- What you will do
The answer must consist of every line from the data that holds the string "three".

Records excerpted from a collection
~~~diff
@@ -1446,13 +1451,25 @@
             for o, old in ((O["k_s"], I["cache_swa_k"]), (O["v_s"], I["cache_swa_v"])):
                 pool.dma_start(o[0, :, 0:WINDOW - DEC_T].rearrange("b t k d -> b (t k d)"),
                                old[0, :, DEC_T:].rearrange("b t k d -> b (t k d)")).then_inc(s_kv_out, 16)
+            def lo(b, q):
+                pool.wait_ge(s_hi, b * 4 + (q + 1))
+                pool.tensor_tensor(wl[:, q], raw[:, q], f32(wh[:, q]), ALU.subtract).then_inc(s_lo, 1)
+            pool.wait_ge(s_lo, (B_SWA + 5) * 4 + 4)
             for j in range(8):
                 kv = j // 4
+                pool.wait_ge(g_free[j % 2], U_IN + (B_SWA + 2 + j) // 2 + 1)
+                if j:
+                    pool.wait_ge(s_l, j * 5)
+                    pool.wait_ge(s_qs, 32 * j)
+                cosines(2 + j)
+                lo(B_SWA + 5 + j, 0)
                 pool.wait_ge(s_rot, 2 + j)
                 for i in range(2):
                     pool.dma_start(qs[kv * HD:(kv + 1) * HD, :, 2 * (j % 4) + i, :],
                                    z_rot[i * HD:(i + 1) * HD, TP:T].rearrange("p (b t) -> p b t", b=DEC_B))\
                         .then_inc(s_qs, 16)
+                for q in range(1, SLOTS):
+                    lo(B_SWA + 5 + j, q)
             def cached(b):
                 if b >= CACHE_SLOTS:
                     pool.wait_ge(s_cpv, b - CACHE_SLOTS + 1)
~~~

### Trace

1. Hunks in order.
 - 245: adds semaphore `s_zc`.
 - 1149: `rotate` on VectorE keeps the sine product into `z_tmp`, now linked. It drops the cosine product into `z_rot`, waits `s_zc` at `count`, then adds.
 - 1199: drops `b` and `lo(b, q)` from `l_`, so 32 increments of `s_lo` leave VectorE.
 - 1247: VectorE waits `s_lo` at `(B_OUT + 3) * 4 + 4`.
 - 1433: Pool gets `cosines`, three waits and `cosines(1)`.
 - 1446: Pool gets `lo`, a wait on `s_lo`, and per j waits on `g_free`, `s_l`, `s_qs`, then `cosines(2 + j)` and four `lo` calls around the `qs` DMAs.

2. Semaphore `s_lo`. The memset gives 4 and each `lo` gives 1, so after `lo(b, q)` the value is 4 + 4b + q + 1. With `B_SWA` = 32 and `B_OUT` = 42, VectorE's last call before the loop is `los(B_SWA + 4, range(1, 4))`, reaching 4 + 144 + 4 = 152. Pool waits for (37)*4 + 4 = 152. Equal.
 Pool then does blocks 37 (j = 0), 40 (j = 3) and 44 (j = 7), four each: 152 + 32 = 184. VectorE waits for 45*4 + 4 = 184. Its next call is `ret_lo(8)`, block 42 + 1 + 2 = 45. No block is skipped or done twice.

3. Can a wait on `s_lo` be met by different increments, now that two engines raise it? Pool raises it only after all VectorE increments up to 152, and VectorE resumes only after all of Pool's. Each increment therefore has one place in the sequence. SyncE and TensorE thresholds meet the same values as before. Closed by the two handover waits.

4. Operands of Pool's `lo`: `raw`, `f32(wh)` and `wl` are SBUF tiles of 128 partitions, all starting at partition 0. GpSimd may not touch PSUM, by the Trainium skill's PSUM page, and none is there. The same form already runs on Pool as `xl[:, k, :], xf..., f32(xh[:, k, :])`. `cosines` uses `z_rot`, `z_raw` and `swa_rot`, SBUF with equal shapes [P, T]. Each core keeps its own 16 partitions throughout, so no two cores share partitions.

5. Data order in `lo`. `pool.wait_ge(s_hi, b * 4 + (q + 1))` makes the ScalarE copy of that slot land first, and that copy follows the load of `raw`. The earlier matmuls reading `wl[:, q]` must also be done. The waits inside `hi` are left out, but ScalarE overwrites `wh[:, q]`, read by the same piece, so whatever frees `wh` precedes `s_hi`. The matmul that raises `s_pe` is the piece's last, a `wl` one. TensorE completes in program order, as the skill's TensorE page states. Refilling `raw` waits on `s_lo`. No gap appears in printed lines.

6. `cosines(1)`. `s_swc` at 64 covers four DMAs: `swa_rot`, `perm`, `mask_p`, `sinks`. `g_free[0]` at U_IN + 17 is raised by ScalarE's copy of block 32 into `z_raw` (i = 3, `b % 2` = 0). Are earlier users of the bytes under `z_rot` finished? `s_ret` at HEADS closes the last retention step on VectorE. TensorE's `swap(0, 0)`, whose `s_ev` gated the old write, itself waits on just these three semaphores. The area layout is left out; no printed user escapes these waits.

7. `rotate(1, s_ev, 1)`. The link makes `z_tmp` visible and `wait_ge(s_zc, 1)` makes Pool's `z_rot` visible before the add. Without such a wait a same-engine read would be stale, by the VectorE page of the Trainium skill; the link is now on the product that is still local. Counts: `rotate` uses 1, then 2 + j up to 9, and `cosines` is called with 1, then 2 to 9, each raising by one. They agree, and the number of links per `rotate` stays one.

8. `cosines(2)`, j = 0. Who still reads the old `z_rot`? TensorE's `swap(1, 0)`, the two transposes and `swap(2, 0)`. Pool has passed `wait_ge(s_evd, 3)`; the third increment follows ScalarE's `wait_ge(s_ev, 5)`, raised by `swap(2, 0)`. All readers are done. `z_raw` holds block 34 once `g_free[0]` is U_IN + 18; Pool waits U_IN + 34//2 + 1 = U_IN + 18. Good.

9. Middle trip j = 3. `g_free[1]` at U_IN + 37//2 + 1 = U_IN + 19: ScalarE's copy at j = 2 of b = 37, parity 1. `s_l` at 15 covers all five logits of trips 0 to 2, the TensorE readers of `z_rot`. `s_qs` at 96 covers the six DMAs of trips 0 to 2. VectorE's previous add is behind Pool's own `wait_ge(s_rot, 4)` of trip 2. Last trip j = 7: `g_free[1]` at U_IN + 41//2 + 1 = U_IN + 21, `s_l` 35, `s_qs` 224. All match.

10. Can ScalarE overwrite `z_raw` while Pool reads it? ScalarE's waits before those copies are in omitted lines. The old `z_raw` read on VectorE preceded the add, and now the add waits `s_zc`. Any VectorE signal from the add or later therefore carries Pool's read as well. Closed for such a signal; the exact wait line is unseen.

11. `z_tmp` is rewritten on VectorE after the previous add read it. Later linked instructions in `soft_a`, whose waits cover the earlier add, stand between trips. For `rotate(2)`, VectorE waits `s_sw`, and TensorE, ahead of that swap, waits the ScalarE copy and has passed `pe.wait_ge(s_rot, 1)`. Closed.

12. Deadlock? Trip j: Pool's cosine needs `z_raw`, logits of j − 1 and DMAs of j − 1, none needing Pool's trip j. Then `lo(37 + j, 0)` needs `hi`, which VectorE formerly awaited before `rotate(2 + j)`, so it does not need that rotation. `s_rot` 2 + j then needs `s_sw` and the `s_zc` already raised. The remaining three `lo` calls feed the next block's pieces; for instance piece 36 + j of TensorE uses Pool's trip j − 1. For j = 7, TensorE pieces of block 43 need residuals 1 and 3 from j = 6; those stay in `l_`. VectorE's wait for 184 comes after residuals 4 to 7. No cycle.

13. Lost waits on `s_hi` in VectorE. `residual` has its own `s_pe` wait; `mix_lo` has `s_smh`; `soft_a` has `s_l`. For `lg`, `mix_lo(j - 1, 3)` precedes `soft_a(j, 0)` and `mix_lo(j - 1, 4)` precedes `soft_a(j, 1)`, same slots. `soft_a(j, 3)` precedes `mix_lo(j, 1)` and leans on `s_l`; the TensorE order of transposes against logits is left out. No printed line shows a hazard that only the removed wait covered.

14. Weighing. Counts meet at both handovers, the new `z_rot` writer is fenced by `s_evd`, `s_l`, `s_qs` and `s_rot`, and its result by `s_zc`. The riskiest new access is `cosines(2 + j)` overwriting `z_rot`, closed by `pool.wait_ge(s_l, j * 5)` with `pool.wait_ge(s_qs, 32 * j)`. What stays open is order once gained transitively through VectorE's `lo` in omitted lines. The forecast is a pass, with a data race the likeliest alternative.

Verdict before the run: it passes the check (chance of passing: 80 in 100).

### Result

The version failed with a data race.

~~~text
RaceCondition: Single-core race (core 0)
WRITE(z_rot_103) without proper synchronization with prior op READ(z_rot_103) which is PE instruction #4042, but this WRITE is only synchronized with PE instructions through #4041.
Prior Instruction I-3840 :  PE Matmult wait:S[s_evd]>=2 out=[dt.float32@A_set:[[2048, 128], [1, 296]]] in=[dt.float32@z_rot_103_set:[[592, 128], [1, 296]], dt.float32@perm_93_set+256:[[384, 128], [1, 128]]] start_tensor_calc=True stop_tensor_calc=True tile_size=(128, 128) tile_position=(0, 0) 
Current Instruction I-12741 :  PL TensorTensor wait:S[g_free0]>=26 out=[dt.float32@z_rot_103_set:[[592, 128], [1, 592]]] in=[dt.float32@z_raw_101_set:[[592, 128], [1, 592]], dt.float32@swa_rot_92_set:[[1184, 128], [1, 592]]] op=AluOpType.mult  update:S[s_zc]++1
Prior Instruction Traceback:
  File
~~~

- Response to the exercise
 - 1433: Pool gets `cosines`, three waits and `cosines(1)`.
6. `cosines(1)`. `s_swc` at 64 covers four DMAs: `swa_rot`, `perm`, `mask_p`, `sinks`. `g_free[0]` at U_IN + 17 is raised by ScalarE's copy of block 32 into `z_raw` (i = 3, `b % 2` = 0). Are earlier users of the bytes under `z_rot` finished? `s_ret` at HEADS closes the last retention step on VectorE. TensorE's `swap(0, 0)`, whose `s_ev` gated the old write, itself waits on just these three semaphores. The area layout is left out; no printed user escapes these waits.
12. Deadlock? Trip j: Pool's cosine needs `z_raw`, logits of j − 1 and DMAs of j − 1, none needing Pool's trip j. Then `lo(37 + j, 0)` needs `hi`, which VectorE formerly awaited before `rotate(2 + j)`, so it does not need that rotation. `s_rot` 2 + j then needs `s_sw` and the `s_zc` already raised. The remaining three `lo` calls feed the next block's pieces; for instance piece 36 + j of TensorE uses Pool's trip j − 1. For j = 7, TensorE pieces of block 43 need residuals 1 and 3 from j = 6; those stay in `l_`. VectorE's wait for 184 comes after residuals 4 to 7. No cycle.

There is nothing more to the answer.